HOW TO COMPLETE THIS TASK:
Locate the line bearing "out = dict(_drawn_inputs(seed))" in the material below, then reproduce it and each following line up to and including the line bearing "self.lin(norm, [win[2], win[3]], ev_fqk)".
** DATA LISTING follows **
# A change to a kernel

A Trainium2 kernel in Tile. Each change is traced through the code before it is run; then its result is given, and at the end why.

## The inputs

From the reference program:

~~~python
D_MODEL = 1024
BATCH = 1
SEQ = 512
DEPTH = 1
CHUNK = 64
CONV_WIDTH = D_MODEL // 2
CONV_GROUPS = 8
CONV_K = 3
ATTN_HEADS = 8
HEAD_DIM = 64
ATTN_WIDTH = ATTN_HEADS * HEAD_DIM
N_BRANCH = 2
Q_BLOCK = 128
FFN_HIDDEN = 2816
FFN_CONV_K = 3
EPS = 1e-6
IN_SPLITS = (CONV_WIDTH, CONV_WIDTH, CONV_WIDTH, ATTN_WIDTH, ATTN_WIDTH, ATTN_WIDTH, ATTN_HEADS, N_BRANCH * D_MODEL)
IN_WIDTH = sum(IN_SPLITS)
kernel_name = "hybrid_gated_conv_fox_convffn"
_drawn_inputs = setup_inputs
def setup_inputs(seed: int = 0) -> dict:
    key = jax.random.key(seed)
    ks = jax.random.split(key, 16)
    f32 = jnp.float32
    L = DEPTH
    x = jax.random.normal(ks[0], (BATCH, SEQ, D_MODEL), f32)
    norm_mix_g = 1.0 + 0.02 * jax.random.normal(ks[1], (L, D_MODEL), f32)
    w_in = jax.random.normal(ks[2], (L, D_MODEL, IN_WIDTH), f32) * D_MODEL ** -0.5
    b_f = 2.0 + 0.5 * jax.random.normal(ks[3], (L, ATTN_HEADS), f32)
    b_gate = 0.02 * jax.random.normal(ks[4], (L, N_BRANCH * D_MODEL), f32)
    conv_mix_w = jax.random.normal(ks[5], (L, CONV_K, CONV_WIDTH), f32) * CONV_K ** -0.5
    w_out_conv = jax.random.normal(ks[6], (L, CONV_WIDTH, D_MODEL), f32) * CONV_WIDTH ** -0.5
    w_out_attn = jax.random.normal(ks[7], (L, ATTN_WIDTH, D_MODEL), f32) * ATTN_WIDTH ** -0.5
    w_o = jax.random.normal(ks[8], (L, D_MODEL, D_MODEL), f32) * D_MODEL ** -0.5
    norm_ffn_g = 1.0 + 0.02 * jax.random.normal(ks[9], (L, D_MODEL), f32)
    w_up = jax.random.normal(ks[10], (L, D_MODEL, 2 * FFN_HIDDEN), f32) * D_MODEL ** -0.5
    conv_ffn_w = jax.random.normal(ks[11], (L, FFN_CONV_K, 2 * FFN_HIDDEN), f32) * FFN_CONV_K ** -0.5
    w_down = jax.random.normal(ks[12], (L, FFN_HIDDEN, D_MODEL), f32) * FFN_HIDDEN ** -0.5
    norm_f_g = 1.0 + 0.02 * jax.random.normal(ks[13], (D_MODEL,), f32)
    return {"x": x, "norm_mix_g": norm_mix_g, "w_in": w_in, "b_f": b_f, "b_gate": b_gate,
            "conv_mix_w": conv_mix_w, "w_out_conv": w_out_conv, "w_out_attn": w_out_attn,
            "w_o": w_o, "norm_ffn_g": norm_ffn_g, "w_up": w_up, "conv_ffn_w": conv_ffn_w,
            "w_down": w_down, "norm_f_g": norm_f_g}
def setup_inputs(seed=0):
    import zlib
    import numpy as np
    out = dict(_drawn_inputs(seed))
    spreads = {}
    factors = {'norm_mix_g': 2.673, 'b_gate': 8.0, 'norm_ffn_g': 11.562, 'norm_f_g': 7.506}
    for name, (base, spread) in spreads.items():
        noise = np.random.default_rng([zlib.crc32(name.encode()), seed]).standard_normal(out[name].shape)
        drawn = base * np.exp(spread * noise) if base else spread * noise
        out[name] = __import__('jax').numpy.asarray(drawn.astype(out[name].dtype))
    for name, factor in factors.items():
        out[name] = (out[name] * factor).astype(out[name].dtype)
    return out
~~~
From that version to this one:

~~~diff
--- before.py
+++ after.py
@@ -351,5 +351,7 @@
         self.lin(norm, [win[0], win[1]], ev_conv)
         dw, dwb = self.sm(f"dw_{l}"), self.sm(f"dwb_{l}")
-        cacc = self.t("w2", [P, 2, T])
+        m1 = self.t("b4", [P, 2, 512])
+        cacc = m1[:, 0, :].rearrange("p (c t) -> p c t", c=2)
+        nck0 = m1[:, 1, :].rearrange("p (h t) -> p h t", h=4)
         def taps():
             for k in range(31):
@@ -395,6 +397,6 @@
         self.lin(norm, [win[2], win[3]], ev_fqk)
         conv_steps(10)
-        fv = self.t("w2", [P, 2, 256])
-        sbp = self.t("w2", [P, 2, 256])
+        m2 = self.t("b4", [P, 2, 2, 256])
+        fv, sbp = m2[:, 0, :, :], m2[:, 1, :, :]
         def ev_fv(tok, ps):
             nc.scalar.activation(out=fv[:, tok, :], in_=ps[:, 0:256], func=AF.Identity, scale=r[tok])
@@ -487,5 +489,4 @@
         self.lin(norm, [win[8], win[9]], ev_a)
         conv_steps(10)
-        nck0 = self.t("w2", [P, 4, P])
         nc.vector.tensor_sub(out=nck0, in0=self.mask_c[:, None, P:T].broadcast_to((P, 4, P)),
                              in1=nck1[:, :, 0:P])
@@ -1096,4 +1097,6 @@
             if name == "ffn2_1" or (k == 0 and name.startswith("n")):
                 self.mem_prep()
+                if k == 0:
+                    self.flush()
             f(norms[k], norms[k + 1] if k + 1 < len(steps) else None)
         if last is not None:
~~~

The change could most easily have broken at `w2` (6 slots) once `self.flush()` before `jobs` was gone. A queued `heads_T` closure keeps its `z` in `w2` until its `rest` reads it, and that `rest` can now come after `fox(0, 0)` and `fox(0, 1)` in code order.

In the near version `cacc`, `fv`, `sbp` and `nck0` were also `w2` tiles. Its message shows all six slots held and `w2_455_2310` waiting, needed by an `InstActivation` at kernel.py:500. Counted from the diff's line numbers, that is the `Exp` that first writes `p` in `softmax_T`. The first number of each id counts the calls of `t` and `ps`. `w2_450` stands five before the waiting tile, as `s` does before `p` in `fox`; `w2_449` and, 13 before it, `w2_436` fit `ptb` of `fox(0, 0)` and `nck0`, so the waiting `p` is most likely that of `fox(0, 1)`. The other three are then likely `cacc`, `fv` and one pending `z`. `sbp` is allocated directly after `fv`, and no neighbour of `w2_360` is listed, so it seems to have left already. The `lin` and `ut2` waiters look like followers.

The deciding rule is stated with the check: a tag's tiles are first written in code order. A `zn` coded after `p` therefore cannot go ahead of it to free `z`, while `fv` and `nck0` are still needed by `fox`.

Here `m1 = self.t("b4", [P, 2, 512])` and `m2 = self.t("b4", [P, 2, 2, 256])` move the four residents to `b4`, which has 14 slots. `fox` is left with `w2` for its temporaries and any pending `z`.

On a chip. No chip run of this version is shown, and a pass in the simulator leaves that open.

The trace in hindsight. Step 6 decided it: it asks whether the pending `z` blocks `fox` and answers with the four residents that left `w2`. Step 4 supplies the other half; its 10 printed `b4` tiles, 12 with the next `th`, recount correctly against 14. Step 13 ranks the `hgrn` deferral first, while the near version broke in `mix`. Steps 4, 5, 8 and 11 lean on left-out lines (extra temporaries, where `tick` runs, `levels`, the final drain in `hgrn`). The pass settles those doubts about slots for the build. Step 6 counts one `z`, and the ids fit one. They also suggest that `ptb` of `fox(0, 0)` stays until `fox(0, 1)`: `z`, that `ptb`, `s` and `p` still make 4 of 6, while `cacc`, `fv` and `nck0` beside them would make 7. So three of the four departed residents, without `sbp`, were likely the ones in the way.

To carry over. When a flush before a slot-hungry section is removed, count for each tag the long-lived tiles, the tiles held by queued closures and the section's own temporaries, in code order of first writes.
** End of DATA LISTING **
ANSWER TO THIS TASK:
    out = dict(_drawn_inputs(seed))
    spreads = {}
    factors = {'norm_mix_g': 2.673, 'b_gate': 8.0, 'norm_ffn_g': 11.562, 'norm_f_g': 7.506}
    for name, (base, spread) in spreads.items():
        noise = np.random.default_rng([zlib.crc32(name.encode()), seed]).standard_normal(out[name].shape)
        drawn = base * np.exp(spread * noise) if base else spread * noise
        out[name] = __import__('jax').numpy.asarray(drawn.astype(out[name].dtype))
    for name, factor in factors.items():
        out[name] = (out[name] * factor).astype(out[name].dtype)
    return out
~~~
From that version to this one:

~~~diff
--- before.py
+++ after.py
@@ -351,5 +351,7 @@
         self.lin(norm, [win[0], win[1]], ev_conv)
         dw, dwb = self.sm(f"dw_{l}"), self.sm(f"dwb_{l}")
-        cacc = self.t("w2", [P, 2, T])
+        m1 = self.t("b4", [P, 2, 512])
+        cacc = m1[:, 0, :].rearrange("p (c t) -> p c t", c=2)
+        nck0 = m1[:, 1, :].rearrange("p (h t) -> p h t", h=4)
         def taps():
             for k in range(31):
@@ -395,6 +397,6 @@
         self.lin(norm, [win[2], win[3]], ev_fqk)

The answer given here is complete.